## HOW TO COMPLETE THIS TASK
Retype each entry below exactly as it stands.

Items from a data source:

──────────

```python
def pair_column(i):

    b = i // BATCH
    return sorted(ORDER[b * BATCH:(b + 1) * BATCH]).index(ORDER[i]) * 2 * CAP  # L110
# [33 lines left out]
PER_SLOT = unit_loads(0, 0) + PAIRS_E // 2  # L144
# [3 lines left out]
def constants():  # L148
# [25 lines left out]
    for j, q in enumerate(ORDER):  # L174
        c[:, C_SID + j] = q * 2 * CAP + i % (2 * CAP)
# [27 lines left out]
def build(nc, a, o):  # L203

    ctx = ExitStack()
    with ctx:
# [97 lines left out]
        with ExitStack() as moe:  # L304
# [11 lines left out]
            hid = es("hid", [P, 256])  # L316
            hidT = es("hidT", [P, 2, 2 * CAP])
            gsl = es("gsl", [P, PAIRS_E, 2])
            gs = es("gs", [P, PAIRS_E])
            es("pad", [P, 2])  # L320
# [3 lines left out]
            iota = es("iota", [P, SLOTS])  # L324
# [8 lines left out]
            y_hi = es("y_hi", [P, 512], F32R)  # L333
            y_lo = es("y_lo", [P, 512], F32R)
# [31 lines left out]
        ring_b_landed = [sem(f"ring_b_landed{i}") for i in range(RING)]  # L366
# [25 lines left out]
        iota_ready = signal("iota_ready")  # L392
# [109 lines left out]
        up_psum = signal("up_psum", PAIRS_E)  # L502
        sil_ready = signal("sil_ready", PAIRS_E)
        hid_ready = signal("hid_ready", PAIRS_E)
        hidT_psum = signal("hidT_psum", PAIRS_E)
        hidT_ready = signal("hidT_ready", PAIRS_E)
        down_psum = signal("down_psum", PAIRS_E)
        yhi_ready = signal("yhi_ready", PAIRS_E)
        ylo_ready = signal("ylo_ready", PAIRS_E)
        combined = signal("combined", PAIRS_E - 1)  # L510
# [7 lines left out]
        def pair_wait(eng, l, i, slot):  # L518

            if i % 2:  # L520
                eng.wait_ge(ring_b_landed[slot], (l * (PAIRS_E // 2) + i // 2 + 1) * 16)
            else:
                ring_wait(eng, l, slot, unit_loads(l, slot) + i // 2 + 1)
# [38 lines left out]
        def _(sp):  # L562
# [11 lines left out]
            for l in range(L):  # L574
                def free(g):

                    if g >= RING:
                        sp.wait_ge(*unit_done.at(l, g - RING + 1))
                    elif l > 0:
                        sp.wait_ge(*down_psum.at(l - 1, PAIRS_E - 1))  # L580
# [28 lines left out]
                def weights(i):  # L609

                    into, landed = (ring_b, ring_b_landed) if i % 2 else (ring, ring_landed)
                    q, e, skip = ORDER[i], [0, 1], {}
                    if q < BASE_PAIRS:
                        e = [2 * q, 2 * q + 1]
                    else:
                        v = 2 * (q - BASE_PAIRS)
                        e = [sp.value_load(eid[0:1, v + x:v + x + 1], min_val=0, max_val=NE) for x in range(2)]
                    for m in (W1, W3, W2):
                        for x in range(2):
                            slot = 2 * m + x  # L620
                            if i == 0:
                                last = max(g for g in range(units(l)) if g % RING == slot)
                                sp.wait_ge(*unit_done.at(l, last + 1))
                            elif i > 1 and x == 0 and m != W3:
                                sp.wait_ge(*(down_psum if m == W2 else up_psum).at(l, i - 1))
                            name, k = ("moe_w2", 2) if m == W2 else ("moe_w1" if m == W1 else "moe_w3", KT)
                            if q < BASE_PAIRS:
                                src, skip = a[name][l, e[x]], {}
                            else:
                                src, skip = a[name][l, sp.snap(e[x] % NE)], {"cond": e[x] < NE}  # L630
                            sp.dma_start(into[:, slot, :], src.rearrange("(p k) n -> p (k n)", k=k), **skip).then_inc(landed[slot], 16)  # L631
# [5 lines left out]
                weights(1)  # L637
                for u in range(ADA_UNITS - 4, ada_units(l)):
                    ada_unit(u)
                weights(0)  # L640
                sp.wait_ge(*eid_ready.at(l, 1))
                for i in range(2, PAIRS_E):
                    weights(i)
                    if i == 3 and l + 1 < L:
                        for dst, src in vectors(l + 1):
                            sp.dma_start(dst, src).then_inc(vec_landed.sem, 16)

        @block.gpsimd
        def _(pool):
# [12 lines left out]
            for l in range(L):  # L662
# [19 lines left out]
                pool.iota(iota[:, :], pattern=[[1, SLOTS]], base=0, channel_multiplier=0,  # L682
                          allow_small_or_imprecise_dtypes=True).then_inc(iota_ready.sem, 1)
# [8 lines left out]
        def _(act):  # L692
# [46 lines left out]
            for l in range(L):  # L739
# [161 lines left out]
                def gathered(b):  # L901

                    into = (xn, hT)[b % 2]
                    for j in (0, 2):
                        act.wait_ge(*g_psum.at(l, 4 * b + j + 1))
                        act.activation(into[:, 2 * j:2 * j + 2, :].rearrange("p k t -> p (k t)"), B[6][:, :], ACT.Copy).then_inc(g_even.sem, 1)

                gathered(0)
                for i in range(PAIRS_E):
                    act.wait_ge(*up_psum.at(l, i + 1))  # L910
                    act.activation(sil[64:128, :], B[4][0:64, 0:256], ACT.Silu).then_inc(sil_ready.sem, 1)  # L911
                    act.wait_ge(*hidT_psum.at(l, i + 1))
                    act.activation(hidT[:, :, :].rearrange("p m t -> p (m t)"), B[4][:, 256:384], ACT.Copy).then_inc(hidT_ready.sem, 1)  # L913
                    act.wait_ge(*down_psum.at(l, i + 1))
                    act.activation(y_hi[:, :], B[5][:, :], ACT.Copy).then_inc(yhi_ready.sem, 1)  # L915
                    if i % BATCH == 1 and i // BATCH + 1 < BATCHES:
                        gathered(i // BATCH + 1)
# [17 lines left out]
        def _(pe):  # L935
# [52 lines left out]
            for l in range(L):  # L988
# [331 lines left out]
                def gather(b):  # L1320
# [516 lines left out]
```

──────────

## RESPONSE TO THIS TASK
```python
def pair_column(i):

    b = i // BATCH
    return sorted(ORDER[b * BATCH:(b + 1) * BATCH]).index(ORDER[i]) * 2 * CAP  # L110
# [33 lines left out]
PER_SLOT = unit_loads(0, 0) + PAIRS_E // 2  # L144
# [3 lines left out]
def constants():  # L148
# [25 lines left out]
    for j, q in enumerate(ORDER):  # L174
        c[:, C_SID + j] = q * 2 * CAP + i % (2 * CAP)
# [27 lines left out]
def build(nc, a, o):  # L203

    ctx = ExitStack()
    with ctx:
# [97 lines left out]
        with ExitStack() as moe:  # L304
# [11 lines left out]
            hid = es("hid", [P, 256])  # L316
            hidT = es("hidT", [P, 2, 2 * CAP])
            gsl = es("gsl", [P, PAIRS_E, 2])
            gs = es("gs", [P, PAIRS_E])
            es("pad", [P, 2])  # L320
# [3 lines left out]
            iota = es("iota", [P, SLOTS])  # L324
# [8 lines left out]
            y_hi = es("y_hi", [P, 512], F32R)  # L333
            y_lo = es("y_lo", [P, 512], F32R)
# [31 lines left out]
        ring_b_landed = [sem(f"ring_b_landed{i}") for i in range(RING)]  # L366
# [25 lines left out]
        iota_ready = signal("iota_ready")  # L392
# [109 lines left out]
        up_psum = signal("up_psum", PAIRS_E)  # L502
        sil_ready = signal("sil_ready", PAIRS_E)
        hid_ready = signal("hid_ready", PAIRS_E)
        hidT_psum = signal("hidT_psum", PAIRS_E)
        hidT_ready = signal("hidT_ready", PAIRS_E)
        down_psum = signal("down_psum", PAIRS_E)
        yhi_ready = signal("yhi_ready", PAIRS_E)
        ylo_ready = signal("ylo_ready", PAIRS_E)
        combined = signal("combined", PAIRS_E - 1)  # L510
# [7 lines left out]
        def pair_wait(eng, l, i, slot):  # L518

            if i % 2:  # L520
                eng.wait_ge(ring_b_landed[slot], (l * (PAIRS_E // 2) + i // 2 + 1) * 16)
            else:
                ring_wait(eng, l, slot, unit_loads(l, slot) + i // 2 + 1)
# [38 lines left out]
        def _(sp):  # L562
# [11 lines left out]
            for l in range(L):  # L574
                def free(g):

                    if g >= RING:
                        sp.wait_ge(*unit_done.at(l, g - RING + 1))
                    elif l > 0:
                        sp.wait_ge(*down_psum.at(l - 1, PAIRS_E - 1))  # L580
# [28 lines left out]
                def weights(i):  # L609

                    into, landed = (ring_b, ring_b_landed) if i % 2 else (ring, ring_landed)
                    q, e, skip = ORDER[i], [0, 1], {}
                    if q < BASE_PAIRS:
                        e = [2 * q, 2 * q + 1]
                    else:
                        v = 2 * (q - BASE_PAIRS)
                        e = [sp.value_load(eid[0:1, v + x:v + x + 1], min_val=0, max_val=NE) for x in range(2)]
                    for m in (W1, W3, W2):
                        for x in range(2):
                            slot = 2 * m + x  # L620
                            if i == 0:
                                last = max(g for g in range(units(l)) if g % RING == slot)
                                sp.wait_ge(*unit_done.at(l, last + 1))
                            elif i > 1 and x == 0 and m != W3:
                                sp.wait_ge(*(down_psum if m == W2 else up_psum).at(l, i - 1))
                            name, k = ("moe_w2", 2) if m == W2 else ("moe_w1" if m == W1 else "moe_w3", KT)
                            if q < BASE_PAIRS:
                                src, skip = a[name][l, e[x]], {}
                            else:
                                src, skip = a[name][l, sp.snap(e[x] % NE)], {"cond": e[x] < NE}  # L630
                            sp.dma_start(into[:, slot, :], src.rearrange("(p k) n -> p (k n)", k=k), **skip).then_inc(landed[slot], 16)  # L631
# [5 lines left out]
                weights(1)  # L637
                for u in range(ADA_UNITS - 4, ada_units(l)):
                    ada_unit(u)
                weights(0)  # L640
                sp.wait_ge(*eid_ready.at(l, 1))
                for i in range(2, PAIRS_E):
                    weights(i)
                    if i == 3 and l + 1 < L:
                        for dst, src in vectors(l + 1):
                            sp.dma_start(dst, src).then_inc(vec_landed.sem, 16)

        @block.gpsimd
        def _(pool):
# [12 lines left out]
            for l in range(L):  # L662
# [19 lines left out]
                pool.iota(iota[:, :], pattern=[[1, SLOTS]], base=0, channel_multiplier=0,  # L682
                          allow_small_or_imprecise_dtypes=True).then_inc(iota_ready.sem, 1)
# [8 lines left out]
        def _(act):  # L692
# [46 lines left out]
            for l in range(L):  # L739
# [161 lines left out]
                def gathered(b):  # L901

                    into = (xn, hT)[b % 2]
                    for j in (0, 2):
                        act.wait_ge(*g_psum.at(l, 4 * b + j + 1))
                        act.activation(into[:, 2 * j:2 * j + 2, :].rearrange("p k t -> p (k t)"), B[6][:, :], ACT.Copy).then_inc(g_even.sem, 1)

                gathered(0)
                for i in range(PAIRS_E):
                    act.wait_ge(*up_psum.at(l, i + 1))  # L910
                    act.activation(sil[64:128, :], B[4][0:64, 0:256], ACT.Silu).then_inc(sil_ready.sem, 1)  # L911
                    act.wait_ge(*hidT_psum.at(l, i + 1))
                    act.activation(hidT[:, :, :].rearrange("p m t -> p (m t)"), B[4][:, 256:384], ACT.Copy).then_inc(hidT_ready.sem, 1)  # L913
                    act.wait_ge(*down_psum.at(l, i + 1))
                    act.activation(y_hi[:, :], B[5][:, :], ACT.Copy).then_inc(yhi_ready.sem, 1)  # L915
                    if i % BATCH == 1 and i // BATCH + 1 < BATCHES:
                        gathered(i // BATCH + 1)
# [17 lines left out]
        def _(pe):  # L935
# [52 lines left out]
            for l in range(L):  # L988
# [331 lines left out]
                def gather(b):  # L1320
# [516 lines left out]
```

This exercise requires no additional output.